----- Source material -----

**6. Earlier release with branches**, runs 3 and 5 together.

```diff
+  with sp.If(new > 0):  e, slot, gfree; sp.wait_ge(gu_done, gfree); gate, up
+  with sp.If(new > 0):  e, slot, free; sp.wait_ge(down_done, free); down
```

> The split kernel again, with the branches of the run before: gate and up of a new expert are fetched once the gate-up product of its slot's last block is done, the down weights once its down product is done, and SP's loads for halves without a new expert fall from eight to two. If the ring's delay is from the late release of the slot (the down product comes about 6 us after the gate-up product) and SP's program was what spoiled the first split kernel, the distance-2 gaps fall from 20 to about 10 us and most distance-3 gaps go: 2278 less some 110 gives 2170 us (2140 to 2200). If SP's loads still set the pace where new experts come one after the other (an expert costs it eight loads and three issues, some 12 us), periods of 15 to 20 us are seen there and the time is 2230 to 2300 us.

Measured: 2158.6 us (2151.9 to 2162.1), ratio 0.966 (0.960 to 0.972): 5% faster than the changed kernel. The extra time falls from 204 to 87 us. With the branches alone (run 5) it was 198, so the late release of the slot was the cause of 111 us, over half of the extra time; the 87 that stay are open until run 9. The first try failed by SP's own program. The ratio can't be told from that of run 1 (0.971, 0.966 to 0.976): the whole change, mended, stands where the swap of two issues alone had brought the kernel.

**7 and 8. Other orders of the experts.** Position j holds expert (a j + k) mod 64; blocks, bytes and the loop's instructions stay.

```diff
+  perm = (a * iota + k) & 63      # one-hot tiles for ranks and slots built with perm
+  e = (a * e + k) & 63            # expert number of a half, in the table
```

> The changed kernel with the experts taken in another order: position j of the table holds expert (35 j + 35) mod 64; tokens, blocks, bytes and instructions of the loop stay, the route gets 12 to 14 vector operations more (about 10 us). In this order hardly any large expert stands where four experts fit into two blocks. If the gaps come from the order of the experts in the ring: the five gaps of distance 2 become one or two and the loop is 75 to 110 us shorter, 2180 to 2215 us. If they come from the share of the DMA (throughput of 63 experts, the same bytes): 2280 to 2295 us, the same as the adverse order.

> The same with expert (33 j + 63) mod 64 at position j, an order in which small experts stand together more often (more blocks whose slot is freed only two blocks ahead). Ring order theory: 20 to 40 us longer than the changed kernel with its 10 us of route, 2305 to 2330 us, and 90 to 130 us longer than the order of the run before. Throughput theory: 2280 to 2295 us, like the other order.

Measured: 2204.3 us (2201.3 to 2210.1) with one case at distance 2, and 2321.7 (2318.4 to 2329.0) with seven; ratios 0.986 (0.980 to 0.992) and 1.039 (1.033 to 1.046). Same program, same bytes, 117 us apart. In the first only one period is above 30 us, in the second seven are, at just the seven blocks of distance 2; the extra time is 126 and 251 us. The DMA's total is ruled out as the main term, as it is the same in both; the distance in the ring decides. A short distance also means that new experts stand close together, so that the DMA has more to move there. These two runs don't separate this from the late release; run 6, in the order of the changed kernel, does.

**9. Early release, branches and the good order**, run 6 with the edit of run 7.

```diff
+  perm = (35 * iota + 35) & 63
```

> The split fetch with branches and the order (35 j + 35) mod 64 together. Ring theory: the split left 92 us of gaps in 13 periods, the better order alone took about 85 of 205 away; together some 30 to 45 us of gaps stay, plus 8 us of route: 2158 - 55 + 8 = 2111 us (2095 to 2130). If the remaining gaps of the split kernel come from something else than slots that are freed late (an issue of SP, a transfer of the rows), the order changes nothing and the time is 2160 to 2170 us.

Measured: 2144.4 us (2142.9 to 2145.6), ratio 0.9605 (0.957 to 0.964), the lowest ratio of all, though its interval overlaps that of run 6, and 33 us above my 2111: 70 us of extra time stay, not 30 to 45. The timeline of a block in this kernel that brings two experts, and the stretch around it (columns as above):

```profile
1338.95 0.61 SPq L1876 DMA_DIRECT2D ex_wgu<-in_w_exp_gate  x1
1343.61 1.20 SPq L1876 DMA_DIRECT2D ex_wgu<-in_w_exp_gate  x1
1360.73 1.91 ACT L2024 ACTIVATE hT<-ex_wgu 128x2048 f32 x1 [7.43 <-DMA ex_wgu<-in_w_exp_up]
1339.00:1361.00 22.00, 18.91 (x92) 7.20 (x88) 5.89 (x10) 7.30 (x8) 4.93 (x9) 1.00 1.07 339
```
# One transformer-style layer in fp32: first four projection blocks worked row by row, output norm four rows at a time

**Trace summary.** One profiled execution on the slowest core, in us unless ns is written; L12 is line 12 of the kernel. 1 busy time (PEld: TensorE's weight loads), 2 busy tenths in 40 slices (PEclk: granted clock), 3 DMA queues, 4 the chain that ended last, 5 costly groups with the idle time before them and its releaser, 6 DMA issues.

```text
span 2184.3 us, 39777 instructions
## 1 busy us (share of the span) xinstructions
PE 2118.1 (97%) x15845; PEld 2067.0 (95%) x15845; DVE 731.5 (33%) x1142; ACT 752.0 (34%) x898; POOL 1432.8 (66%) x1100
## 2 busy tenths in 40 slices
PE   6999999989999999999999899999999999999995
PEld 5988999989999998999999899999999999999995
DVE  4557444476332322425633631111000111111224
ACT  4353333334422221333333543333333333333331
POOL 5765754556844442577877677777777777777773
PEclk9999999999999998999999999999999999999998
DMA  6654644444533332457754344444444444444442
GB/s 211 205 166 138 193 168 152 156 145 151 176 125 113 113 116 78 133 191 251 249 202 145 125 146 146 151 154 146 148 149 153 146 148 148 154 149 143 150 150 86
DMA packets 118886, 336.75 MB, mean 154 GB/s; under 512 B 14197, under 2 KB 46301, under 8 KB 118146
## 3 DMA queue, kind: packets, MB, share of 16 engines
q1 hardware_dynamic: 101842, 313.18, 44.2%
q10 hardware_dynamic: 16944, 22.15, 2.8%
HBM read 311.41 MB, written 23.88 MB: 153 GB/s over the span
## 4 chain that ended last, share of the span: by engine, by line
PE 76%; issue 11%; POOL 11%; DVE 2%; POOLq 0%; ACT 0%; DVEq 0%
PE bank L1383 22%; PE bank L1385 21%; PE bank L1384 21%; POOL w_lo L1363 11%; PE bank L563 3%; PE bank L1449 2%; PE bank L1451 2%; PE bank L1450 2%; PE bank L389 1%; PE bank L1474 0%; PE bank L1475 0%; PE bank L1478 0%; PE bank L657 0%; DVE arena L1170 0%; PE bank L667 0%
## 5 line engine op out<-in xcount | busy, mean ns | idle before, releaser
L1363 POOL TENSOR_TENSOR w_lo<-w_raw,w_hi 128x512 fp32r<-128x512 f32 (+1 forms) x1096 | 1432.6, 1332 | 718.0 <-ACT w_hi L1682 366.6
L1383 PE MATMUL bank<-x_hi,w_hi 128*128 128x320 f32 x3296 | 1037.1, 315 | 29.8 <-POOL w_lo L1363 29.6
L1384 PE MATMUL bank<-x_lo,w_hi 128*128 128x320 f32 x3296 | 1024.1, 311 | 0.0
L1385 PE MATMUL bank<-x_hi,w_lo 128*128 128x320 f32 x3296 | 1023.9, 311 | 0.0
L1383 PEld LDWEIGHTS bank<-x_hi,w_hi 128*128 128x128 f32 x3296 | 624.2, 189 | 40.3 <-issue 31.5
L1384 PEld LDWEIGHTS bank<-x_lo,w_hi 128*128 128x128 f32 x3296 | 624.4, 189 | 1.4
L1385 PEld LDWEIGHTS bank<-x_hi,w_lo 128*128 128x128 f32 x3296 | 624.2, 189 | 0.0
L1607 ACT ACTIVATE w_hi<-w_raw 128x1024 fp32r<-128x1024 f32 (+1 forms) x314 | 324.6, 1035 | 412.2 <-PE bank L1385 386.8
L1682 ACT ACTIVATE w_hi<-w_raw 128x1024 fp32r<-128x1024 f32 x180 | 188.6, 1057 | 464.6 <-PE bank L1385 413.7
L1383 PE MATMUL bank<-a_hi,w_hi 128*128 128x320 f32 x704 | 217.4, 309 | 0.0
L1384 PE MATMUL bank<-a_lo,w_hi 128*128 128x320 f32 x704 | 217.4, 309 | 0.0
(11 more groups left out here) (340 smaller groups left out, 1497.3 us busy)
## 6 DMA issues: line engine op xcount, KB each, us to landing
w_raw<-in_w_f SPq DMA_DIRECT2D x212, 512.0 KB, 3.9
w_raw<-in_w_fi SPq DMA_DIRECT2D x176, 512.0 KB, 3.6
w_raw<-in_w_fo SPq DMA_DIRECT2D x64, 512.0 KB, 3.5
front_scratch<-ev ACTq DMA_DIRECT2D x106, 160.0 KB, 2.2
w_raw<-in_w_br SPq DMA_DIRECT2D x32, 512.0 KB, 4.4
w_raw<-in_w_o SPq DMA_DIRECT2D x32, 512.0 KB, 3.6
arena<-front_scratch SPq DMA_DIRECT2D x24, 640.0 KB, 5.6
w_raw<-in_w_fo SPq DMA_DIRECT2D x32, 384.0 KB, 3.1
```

-----

__Exercise objective__: Lines in the listing that include the word "same": how many are there? Give the number alone.

__Result below__: 3